BEGIN Material provided

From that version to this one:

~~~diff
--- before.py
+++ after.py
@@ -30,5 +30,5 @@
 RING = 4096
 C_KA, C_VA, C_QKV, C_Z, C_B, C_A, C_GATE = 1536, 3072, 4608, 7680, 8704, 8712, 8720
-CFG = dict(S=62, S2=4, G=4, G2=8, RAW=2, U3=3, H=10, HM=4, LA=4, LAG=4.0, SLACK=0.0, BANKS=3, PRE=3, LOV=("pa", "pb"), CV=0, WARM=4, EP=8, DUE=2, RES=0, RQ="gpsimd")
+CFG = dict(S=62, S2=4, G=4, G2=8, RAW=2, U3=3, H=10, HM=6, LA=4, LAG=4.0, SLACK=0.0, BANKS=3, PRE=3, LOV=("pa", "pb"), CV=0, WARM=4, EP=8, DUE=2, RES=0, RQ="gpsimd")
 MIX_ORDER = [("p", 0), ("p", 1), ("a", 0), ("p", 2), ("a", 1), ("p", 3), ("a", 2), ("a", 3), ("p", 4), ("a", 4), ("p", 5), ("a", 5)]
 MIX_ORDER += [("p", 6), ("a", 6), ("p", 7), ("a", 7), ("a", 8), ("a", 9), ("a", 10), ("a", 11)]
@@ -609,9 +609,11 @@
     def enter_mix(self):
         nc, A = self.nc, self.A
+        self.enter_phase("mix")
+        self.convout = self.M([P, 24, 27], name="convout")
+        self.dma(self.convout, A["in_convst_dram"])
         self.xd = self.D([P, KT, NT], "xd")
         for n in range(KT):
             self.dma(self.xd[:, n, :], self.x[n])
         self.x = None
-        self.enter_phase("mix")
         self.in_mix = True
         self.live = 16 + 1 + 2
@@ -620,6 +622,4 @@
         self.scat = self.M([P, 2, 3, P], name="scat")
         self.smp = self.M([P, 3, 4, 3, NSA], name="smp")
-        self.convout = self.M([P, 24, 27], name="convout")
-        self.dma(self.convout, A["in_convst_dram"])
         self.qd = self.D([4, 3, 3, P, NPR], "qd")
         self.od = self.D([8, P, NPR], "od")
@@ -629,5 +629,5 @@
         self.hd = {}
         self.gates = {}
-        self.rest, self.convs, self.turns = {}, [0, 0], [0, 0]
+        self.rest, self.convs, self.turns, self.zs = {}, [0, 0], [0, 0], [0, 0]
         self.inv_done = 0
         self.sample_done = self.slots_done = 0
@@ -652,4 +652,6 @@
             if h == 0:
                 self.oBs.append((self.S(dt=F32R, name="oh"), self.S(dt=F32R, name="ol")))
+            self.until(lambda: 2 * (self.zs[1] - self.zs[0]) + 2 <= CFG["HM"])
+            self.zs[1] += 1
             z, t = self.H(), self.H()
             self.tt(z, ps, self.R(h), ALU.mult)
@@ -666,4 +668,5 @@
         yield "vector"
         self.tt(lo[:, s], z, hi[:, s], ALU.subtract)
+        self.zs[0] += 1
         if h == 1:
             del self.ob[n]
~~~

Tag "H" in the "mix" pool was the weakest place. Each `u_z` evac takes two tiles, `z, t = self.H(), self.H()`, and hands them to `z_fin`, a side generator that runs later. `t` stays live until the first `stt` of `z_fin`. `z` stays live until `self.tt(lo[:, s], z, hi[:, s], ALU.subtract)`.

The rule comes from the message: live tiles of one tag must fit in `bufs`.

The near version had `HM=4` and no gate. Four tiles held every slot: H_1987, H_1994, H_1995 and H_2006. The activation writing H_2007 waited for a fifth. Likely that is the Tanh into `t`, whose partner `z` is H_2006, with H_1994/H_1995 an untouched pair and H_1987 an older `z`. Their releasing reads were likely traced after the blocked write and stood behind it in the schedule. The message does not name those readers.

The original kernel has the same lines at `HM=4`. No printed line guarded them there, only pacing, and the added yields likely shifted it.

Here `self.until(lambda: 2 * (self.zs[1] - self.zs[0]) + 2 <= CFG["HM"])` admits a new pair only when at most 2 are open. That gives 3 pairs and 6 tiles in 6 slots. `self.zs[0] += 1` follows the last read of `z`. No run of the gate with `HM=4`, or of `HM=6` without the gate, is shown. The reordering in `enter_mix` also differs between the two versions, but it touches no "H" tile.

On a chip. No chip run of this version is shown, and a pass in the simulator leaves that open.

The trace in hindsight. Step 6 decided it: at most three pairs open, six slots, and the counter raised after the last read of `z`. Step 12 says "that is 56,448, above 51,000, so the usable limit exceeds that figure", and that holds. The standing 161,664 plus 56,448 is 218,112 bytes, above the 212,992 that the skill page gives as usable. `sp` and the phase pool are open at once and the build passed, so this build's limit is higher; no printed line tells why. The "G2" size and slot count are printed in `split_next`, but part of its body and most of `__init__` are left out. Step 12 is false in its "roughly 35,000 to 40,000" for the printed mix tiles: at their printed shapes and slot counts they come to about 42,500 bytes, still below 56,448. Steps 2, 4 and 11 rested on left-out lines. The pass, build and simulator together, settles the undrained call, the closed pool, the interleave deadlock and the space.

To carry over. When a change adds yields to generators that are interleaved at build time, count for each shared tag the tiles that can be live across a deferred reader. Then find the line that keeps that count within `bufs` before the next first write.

END Material provided

- Work task -
Where a line in the records above contains "subtract", include it in the count, and give only that number.

- Task output -
2